┏━━

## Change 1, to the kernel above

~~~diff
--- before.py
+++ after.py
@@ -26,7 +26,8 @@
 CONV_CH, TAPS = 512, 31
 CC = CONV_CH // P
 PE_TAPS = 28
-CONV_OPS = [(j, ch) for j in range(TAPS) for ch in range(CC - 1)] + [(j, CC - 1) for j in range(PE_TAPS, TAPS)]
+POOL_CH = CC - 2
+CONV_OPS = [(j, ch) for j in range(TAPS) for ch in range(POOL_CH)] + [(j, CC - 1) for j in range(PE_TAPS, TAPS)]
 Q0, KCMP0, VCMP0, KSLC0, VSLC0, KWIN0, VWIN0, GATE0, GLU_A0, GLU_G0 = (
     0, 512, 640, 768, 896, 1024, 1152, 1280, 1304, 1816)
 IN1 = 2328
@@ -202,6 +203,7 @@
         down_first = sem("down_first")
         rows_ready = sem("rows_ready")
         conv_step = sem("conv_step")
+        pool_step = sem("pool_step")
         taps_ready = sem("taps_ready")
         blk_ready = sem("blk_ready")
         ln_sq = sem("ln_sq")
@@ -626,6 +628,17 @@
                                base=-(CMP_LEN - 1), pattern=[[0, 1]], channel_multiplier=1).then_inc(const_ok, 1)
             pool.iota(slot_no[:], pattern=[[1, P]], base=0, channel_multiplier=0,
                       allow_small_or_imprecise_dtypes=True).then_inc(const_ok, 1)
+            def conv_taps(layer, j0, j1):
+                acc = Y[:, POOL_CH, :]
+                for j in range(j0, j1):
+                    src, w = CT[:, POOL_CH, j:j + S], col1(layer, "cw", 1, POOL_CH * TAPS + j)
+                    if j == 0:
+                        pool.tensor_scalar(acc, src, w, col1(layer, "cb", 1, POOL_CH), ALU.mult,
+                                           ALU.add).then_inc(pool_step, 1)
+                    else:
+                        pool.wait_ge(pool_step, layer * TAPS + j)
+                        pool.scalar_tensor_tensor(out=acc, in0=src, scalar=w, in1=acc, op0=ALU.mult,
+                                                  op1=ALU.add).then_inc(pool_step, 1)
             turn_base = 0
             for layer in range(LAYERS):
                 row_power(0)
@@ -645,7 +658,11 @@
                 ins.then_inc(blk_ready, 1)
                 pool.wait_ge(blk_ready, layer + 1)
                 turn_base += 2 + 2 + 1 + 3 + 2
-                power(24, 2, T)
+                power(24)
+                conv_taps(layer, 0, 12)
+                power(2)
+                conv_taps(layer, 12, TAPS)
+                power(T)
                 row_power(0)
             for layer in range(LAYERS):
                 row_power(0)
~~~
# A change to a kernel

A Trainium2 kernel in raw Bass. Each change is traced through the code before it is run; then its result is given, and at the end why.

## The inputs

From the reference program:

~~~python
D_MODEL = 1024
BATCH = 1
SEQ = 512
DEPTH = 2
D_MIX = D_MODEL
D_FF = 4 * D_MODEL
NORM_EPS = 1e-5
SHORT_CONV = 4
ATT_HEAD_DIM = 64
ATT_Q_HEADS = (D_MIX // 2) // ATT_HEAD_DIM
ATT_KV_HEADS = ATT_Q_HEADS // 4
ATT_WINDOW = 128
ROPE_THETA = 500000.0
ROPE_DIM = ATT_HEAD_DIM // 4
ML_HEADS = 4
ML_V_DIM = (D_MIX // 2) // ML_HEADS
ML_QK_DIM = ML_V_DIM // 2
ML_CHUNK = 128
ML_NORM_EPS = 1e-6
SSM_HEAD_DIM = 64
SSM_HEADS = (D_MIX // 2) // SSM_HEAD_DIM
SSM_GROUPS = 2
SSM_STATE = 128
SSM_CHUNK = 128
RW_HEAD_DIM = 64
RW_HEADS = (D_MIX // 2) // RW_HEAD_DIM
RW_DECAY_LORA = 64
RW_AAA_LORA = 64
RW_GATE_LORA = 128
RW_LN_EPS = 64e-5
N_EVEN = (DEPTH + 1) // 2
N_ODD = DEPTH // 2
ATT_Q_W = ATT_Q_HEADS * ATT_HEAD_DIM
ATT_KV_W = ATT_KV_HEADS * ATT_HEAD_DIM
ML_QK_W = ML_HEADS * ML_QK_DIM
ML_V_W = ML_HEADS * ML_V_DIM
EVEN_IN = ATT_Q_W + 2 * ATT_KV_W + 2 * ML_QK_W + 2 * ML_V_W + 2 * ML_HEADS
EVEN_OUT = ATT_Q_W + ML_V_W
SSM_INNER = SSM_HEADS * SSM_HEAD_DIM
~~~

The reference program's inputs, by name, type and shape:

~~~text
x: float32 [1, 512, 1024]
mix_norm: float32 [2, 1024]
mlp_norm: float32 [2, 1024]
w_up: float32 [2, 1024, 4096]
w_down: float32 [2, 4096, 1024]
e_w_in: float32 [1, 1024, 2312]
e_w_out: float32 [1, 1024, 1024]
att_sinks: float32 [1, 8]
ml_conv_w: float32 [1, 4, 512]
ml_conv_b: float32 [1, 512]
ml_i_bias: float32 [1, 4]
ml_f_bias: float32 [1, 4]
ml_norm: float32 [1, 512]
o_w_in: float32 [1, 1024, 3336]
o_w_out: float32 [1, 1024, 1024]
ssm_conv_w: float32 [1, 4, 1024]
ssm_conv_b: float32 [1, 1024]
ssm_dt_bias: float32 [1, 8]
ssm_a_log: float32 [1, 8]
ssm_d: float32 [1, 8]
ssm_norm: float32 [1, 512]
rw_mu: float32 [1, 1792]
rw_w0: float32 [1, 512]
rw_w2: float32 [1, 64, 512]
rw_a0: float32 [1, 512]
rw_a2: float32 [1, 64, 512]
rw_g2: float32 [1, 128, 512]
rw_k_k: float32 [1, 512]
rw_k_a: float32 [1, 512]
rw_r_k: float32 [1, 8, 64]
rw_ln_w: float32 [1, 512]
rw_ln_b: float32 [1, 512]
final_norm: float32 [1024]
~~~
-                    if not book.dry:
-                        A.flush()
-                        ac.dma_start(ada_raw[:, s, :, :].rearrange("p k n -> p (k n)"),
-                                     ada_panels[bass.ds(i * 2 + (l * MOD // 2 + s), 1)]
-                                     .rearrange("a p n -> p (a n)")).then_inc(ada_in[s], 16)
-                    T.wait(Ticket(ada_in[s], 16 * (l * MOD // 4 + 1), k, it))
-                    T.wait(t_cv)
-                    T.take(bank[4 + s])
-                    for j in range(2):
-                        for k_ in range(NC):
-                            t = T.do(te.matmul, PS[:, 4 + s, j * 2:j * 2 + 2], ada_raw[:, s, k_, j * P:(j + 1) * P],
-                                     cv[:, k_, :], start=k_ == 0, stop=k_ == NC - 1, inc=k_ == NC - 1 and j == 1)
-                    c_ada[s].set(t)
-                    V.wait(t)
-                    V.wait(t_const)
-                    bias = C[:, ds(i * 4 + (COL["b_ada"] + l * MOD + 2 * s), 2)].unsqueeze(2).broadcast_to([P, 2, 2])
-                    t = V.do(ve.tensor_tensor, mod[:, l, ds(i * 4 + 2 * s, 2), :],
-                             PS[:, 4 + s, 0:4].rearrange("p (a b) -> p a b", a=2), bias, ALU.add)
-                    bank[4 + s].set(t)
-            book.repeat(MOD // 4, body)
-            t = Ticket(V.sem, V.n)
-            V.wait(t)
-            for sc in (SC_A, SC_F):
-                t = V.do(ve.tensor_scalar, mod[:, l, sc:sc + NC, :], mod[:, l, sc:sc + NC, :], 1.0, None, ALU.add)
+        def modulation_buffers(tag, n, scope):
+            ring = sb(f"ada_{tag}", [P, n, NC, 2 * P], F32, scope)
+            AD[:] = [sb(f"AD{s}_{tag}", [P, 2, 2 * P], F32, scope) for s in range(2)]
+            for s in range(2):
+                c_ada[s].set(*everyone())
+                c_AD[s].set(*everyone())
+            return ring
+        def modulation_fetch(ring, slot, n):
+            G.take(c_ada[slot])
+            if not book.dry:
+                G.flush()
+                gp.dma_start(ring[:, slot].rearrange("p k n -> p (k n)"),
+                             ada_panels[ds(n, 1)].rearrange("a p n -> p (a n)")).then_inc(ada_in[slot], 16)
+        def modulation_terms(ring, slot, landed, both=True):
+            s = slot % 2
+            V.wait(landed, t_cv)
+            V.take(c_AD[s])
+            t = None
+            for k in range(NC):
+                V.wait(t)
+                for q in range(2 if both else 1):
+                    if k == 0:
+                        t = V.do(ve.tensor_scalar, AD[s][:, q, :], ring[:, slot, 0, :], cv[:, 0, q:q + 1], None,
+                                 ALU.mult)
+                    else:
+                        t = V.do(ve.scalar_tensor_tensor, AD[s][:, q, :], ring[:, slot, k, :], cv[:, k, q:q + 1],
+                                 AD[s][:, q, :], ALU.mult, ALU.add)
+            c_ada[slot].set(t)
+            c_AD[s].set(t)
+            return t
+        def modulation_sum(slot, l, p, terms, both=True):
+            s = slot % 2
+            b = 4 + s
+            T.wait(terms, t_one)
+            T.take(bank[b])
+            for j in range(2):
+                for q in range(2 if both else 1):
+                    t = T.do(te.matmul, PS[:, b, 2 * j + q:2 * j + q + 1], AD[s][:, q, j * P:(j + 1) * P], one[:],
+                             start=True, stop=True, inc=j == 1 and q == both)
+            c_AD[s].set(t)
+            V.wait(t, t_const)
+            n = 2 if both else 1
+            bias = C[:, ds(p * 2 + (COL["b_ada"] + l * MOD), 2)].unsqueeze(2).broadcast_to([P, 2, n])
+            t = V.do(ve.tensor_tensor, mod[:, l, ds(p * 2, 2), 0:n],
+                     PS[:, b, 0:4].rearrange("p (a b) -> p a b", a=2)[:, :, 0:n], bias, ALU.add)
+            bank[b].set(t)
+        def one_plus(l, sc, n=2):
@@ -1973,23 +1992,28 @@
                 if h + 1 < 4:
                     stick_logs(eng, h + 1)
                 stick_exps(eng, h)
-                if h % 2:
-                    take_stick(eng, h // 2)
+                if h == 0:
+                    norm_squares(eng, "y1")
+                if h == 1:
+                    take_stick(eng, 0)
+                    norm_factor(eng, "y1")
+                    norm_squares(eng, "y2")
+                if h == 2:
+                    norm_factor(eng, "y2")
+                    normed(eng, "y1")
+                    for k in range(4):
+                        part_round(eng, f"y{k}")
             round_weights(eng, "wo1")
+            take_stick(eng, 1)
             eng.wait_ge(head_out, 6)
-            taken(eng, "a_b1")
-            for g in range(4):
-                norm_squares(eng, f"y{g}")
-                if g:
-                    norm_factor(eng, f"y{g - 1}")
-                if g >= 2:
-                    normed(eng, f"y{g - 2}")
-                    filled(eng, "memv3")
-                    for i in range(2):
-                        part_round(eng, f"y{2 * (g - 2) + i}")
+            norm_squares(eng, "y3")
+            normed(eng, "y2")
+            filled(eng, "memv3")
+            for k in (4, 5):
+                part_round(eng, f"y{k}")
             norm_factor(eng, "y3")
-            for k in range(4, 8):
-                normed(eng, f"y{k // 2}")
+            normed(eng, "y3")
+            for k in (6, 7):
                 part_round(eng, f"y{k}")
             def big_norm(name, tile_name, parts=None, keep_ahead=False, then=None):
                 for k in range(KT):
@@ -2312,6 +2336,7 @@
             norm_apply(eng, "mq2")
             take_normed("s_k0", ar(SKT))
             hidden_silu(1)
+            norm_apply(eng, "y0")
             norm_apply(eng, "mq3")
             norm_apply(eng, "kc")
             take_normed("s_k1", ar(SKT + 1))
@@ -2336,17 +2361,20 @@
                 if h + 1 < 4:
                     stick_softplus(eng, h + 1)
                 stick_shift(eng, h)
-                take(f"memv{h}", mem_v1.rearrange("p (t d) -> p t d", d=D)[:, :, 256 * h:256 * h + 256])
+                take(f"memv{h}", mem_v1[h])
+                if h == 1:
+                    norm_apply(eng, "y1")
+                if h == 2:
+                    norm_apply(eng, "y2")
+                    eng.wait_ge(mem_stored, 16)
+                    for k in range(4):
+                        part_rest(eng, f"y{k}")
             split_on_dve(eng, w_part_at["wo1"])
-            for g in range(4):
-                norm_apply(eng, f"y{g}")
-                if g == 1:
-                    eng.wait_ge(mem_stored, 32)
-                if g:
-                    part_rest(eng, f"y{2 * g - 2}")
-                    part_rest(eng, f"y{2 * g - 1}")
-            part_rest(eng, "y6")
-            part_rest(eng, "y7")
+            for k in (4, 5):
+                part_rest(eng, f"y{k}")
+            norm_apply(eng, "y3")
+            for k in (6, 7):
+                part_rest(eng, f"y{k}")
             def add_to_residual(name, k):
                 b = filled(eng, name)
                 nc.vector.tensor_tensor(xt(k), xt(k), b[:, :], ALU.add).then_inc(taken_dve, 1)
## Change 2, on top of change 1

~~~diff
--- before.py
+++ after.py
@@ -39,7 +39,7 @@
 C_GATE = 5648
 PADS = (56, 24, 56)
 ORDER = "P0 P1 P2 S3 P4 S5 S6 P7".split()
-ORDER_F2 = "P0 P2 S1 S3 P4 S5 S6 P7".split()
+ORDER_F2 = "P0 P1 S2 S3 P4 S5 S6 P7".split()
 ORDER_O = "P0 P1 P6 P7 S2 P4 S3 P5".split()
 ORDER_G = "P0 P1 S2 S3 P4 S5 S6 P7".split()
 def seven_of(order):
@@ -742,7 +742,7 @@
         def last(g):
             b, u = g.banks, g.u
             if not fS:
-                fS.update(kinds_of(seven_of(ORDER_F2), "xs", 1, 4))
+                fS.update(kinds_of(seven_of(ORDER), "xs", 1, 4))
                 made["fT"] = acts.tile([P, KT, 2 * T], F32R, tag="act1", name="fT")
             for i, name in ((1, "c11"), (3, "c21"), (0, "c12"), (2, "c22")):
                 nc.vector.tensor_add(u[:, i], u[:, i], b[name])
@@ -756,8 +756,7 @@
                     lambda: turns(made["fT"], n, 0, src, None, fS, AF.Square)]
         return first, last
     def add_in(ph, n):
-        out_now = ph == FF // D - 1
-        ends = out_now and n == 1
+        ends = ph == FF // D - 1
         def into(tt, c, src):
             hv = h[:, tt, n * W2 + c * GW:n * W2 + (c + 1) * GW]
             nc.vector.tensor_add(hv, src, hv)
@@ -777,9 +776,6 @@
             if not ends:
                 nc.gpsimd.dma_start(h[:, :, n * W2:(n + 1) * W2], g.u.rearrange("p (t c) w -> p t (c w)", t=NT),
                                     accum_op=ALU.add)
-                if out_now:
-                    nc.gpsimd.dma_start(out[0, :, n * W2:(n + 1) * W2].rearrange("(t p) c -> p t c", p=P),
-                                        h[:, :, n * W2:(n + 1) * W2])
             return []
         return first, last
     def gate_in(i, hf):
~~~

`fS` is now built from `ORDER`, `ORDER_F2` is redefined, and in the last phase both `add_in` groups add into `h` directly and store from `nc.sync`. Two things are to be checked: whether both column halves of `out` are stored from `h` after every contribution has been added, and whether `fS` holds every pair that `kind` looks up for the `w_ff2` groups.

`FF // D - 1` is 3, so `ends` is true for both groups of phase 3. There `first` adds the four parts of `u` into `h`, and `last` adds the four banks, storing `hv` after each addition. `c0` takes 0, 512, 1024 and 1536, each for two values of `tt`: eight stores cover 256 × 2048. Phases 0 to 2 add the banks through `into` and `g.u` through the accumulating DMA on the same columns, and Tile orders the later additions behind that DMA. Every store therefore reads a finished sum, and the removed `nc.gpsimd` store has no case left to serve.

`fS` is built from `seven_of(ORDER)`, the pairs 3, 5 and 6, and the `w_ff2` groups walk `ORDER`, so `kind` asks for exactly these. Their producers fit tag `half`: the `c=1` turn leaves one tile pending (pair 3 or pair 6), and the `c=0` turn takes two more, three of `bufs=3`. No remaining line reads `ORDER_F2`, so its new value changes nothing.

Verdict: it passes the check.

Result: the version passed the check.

┗━━

* ABOUT THIS EXERCISE:
Output only an exact transcription of the lines above from the one with "D_MIX = D_MODEL" up to and including the one with "w_down: float32 [2, 4096, 1024]".

* EXERCISE SOLUTION:
D_MIX = D_MODEL
D_FF = 4 * D_MODEL
NORM_EPS = 1e-5
SHORT_CONV = 4
ATT_HEAD_DIM = 64
ATT_Q_HEADS = (D_MIX // 2) // ATT_HEAD_DIM
ATT_KV_HEADS = ATT_Q_HEADS // 4
ATT_WINDOW = 128
ROPE_THETA = 500000.0
ROPE_DIM = ATT_HEAD_DIM // 4
ML_HEADS = 4
ML_V_DIM = (D_MIX // 2) // ML_HEADS
ML_QK_DIM = ML_V_DIM // 2
ML_CHUNK = 128
ML_NORM_EPS = 1e-6
SSM_HEAD_DIM = 64
SSM_HEADS = (D_MIX // 2) // SSM_HEAD_DIM
SSM_GROUPS = 2
SSM_STATE = 128
SSM_CHUNK = 128
RW_HEAD_DIM = 64
RW_HEADS = (D_MIX // 2) // RW_HEAD_DIM
RW_DECAY_LORA = 64
RW_AAA_LORA = 64
RW_GATE_LORA = 128
RW_LN_EPS = 64e-5
N_EVEN = (DEPTH + 1) // 2
N_ODD = DEPTH // 2
ATT_Q_W = ATT_Q_HEADS * ATT_HEAD_DIM
ATT_KV_W = ATT_KV_HEADS * ATT_HEAD_DIM
ML_QK_W = ML_HEADS * ML_QK_DIM
ML_V_W = ML_HEADS * ML_V_DIM
EVEN_IN = ATT_Q_W + 2 * ATT_KV_W + 2 * ML_QK_W + 2 * ML_V_W + 2 * ML_HEADS
EVEN_OUT = ATT_Q_W + ML_V_W
SSM_INNER = SSM_HEADS * SSM_HEAD_DIM
~~~

The reference program's inputs, by name, type and shape:

~~~text
x: float32 [1, 512, 1024]
mix_norm: float32 [2, 1024]
mlp_norm: float32 [2, 1024]
w_up: float32 [2, 1024, 4096]
w_down: float32 [2, 4096, 1024]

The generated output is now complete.